- **How to complete this task**: Reply solely with the number of lines, in the records underneath, that include the word "TILES".

START Data shown

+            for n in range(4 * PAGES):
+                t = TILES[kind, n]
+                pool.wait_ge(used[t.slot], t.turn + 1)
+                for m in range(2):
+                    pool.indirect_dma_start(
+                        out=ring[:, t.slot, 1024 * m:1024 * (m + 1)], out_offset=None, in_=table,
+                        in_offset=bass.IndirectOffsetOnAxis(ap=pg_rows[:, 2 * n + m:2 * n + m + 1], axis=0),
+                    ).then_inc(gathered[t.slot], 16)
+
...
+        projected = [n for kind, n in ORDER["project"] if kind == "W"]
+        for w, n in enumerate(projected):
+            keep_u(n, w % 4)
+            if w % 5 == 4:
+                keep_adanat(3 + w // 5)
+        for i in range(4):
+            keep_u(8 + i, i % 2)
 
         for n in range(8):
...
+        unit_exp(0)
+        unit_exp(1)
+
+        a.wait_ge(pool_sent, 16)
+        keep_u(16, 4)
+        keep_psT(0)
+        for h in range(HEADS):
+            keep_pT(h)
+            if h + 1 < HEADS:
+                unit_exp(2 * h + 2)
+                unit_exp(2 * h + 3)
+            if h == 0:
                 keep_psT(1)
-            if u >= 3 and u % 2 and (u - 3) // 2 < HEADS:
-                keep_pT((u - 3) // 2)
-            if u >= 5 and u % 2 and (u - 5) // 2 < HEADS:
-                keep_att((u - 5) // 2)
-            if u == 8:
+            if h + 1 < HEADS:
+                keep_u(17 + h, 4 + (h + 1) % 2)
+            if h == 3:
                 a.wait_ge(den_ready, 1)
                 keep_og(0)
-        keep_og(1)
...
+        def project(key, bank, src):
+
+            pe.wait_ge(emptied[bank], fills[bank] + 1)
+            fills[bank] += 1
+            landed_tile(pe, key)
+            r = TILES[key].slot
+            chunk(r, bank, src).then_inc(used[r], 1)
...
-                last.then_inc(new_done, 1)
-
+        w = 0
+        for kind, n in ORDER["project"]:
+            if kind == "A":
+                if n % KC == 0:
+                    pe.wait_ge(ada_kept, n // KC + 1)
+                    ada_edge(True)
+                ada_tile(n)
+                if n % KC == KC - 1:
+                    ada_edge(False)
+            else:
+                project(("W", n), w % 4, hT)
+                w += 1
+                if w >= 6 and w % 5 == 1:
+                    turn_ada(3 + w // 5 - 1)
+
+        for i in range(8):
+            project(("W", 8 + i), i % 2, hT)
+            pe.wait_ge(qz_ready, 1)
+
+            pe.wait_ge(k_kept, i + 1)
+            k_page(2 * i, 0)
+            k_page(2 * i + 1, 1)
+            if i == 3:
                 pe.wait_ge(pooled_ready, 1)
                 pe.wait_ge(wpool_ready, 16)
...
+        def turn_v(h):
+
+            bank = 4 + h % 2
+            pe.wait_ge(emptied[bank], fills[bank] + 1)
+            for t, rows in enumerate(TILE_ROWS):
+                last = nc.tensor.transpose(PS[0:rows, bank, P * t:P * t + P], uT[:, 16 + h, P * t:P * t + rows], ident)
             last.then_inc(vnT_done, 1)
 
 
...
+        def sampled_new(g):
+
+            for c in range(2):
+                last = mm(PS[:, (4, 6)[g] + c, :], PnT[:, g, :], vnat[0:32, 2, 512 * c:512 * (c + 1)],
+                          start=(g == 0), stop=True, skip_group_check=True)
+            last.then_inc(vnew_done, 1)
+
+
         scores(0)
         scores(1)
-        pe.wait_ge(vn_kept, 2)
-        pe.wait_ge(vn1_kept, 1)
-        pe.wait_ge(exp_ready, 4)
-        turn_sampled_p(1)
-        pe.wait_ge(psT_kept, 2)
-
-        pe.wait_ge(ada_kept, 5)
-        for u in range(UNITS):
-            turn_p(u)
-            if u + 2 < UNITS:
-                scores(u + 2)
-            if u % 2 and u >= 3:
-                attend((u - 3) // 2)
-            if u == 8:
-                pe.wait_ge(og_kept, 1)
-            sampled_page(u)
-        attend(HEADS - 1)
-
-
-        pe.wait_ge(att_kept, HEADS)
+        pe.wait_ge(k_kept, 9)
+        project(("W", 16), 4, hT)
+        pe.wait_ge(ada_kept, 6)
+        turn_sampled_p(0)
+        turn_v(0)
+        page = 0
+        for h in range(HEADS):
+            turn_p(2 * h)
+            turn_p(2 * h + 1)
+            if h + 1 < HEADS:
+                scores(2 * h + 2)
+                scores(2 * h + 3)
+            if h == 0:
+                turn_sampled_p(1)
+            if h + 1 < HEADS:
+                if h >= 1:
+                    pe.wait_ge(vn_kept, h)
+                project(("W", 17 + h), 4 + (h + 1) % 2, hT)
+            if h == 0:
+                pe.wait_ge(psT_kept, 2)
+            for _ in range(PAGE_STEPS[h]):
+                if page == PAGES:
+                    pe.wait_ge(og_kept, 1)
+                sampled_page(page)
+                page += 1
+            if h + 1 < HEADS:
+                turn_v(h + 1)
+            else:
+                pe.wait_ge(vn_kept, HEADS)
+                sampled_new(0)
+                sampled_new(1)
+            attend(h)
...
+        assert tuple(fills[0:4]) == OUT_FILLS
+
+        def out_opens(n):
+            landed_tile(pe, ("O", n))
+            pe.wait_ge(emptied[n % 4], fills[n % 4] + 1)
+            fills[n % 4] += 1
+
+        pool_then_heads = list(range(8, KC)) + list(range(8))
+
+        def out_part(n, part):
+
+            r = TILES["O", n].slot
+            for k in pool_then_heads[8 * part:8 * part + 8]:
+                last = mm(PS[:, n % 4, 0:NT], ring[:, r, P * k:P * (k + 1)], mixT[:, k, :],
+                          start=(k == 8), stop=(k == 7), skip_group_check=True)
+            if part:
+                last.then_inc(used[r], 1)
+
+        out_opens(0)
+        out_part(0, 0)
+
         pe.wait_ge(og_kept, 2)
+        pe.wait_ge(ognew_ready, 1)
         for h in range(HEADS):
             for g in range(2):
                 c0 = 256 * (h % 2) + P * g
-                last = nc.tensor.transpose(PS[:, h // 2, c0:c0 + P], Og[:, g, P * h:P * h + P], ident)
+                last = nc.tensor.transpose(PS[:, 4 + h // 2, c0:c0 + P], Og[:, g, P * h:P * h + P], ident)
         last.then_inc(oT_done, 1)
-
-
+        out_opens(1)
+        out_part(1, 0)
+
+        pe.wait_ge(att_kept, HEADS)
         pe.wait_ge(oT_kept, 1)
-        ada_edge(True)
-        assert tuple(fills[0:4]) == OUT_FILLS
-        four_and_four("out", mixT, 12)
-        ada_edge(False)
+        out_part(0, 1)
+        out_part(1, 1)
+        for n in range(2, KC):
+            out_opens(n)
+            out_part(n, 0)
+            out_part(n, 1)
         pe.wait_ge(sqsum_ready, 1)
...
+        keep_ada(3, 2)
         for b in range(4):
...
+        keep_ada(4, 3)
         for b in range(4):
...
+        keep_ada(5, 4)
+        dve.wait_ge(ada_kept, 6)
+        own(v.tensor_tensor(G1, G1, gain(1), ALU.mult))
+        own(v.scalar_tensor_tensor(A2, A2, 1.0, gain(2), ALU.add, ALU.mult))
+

END Data shown

- **Answer to this problem**: 3